╭─ Recorded information

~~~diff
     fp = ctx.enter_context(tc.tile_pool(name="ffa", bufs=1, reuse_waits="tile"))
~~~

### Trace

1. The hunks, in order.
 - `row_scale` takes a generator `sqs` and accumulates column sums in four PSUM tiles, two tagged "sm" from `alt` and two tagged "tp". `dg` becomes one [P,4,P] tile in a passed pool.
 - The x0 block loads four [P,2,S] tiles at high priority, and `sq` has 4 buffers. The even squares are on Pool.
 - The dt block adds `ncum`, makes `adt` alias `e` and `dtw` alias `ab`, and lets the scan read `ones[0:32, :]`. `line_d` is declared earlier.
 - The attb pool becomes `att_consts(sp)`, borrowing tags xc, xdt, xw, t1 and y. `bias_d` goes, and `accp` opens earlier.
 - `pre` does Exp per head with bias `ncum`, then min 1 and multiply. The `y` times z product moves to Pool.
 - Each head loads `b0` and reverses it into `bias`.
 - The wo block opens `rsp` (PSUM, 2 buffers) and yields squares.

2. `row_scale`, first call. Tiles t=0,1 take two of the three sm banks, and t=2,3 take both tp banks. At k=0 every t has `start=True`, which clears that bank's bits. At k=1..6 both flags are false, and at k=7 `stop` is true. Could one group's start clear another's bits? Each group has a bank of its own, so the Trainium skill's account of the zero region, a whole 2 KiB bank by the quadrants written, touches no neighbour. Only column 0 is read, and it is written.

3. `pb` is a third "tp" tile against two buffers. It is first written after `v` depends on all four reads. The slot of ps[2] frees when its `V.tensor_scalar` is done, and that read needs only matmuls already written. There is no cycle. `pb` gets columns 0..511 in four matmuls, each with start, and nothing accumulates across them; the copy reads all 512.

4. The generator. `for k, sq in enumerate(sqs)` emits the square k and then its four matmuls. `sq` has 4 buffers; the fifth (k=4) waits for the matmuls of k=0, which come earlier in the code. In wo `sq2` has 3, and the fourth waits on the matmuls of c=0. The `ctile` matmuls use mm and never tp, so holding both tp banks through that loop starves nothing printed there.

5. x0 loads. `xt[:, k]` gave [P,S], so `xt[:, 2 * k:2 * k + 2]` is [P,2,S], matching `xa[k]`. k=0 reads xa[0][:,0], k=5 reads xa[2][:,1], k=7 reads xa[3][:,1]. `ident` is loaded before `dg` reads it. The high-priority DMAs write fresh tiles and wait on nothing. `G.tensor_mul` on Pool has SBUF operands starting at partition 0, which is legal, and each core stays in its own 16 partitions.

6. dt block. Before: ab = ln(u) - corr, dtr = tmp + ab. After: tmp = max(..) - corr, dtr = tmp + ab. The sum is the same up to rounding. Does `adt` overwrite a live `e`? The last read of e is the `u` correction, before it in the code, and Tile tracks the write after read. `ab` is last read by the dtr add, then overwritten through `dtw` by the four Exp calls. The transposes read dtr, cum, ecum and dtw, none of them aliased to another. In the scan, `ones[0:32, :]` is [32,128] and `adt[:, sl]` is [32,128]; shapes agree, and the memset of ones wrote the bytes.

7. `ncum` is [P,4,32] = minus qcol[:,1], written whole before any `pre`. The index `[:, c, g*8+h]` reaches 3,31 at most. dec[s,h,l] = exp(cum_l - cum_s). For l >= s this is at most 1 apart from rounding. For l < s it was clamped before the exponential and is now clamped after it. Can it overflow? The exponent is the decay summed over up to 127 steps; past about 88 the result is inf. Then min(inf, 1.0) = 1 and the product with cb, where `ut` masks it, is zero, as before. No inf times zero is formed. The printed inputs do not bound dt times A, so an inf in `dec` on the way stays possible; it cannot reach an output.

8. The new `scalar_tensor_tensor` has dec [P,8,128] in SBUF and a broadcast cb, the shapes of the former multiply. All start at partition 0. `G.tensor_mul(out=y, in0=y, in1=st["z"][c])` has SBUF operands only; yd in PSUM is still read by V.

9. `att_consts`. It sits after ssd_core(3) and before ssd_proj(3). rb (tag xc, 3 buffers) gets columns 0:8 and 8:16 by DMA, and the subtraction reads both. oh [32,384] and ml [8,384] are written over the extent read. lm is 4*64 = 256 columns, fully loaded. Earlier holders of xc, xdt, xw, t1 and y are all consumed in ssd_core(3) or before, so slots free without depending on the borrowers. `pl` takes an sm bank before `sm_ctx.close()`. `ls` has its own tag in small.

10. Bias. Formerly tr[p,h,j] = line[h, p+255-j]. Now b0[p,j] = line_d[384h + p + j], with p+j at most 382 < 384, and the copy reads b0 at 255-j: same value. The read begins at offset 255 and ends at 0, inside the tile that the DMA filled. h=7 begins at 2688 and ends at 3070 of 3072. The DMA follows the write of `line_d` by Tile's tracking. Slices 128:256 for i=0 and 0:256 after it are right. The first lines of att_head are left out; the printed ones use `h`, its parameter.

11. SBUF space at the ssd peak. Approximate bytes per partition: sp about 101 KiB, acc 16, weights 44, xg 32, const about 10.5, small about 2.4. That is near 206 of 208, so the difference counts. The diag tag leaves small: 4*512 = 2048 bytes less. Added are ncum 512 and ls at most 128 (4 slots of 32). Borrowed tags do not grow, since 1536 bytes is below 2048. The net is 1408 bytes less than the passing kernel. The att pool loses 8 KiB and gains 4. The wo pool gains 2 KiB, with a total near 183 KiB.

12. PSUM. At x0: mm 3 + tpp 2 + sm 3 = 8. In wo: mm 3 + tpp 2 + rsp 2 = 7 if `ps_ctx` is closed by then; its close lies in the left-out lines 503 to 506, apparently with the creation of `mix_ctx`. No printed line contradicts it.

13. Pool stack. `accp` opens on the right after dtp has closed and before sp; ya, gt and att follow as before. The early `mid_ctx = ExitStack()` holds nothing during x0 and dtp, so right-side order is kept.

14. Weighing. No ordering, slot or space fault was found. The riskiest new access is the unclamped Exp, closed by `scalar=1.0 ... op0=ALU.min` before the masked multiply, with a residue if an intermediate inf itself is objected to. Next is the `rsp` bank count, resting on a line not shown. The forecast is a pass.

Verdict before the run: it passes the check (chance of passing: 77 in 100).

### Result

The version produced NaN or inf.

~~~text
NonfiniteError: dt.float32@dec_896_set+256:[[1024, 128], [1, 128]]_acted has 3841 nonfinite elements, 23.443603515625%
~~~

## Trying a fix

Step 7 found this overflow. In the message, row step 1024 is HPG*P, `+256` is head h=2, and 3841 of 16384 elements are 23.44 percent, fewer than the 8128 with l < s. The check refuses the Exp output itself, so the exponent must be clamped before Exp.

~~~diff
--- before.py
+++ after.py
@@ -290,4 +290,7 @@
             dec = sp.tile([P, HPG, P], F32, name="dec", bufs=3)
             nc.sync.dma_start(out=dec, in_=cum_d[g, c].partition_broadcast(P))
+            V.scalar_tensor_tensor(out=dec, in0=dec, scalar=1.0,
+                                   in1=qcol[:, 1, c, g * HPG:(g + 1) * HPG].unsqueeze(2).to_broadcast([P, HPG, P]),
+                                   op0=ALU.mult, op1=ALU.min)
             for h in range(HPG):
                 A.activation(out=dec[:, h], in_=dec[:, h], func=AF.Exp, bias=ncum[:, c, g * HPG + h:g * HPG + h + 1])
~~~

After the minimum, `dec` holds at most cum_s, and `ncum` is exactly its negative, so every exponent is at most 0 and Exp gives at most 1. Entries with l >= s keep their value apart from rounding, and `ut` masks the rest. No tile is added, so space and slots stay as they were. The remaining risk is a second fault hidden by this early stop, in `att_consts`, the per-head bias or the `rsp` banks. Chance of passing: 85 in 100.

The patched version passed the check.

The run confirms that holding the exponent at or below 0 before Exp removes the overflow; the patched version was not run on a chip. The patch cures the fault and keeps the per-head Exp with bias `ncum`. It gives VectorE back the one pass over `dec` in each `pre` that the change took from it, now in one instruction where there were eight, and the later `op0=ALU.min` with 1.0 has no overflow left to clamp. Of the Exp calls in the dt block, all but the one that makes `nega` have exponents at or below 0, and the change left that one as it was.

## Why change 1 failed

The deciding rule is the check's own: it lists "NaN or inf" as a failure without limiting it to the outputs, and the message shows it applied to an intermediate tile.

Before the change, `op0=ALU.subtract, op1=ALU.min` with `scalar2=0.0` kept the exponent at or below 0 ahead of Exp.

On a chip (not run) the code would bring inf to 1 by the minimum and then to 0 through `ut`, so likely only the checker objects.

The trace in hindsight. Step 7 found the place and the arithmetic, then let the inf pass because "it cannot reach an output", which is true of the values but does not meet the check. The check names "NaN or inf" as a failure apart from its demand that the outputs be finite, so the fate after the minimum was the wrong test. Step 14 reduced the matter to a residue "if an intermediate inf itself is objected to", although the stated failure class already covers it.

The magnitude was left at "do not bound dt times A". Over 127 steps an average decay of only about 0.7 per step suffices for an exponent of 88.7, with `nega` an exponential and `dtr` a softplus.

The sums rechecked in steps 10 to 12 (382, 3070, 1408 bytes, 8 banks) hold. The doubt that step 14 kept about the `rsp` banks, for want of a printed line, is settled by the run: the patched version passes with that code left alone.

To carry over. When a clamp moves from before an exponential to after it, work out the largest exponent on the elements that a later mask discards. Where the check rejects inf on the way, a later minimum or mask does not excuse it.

╰─

--- Work to complete ---
The required answer is the exact run of lines above starting at the line with "11. SBUF space" and ending at the line with "nonfinite elements, 23.443603515625%", with both ends present.

--- Answer section ---
11. SBUF space at the ssd peak. Approximate bytes per partition: sp about 101 KiB, acc 16, weights 44, xg 32, const about 10.5, small about 2.4. That is near 206 of 208, so the difference counts. The diag tag leaves small: 4*512 = 2048 bytes less. Added are ncum 512 and ls at most 128 (4 slots of 32). Borrowed tags do not grow, since 1536 bytes is below 2048. The net is 1408 bytes less than the passing kernel. The att pool loses 8 KiB and gains 4. The wo pool gains 2 KiB, with a total near 183 KiB.

12. PSUM. At x0: mm 3 + tpp 2 + sm 3 = 8. In wo: mm 3 + tpp 2 + rsp 2 = 7 if `ps_ctx` is closed by then; its close lies in the left-out lines 503 to 506, apparently with the creation of `mix_ctx`. No printed line contradicts it.

13. Pool stack. `accp` opens on the right after dtp has closed and before sp; ya, gt and att follow as before. The early `mid_ctx = ExitStack()` holds nothing during x0 and dtp, so right-side order is kept.

14. Weighing. No ordering, slot or space fault was found. The riskiest new access is the unclamped Exp, closed by `scalar=1.0 ... op0=ALU.min` before the masked multiply, with a residue if an intermediate inf itself is objected to. Next is the `rsp` bank count, resting on a line not shown. The forecast is a pass.

Verdict before the run: it passes the check (chance of passing: 77 in 100).

### Result

The version produced NaN or inf.

~~~text
NonfiniteError: dt.float32@dec_896_set+256:[[1024, 128], [1, 128]]_acted has 3841 nonfinite elements, 23.443603515625%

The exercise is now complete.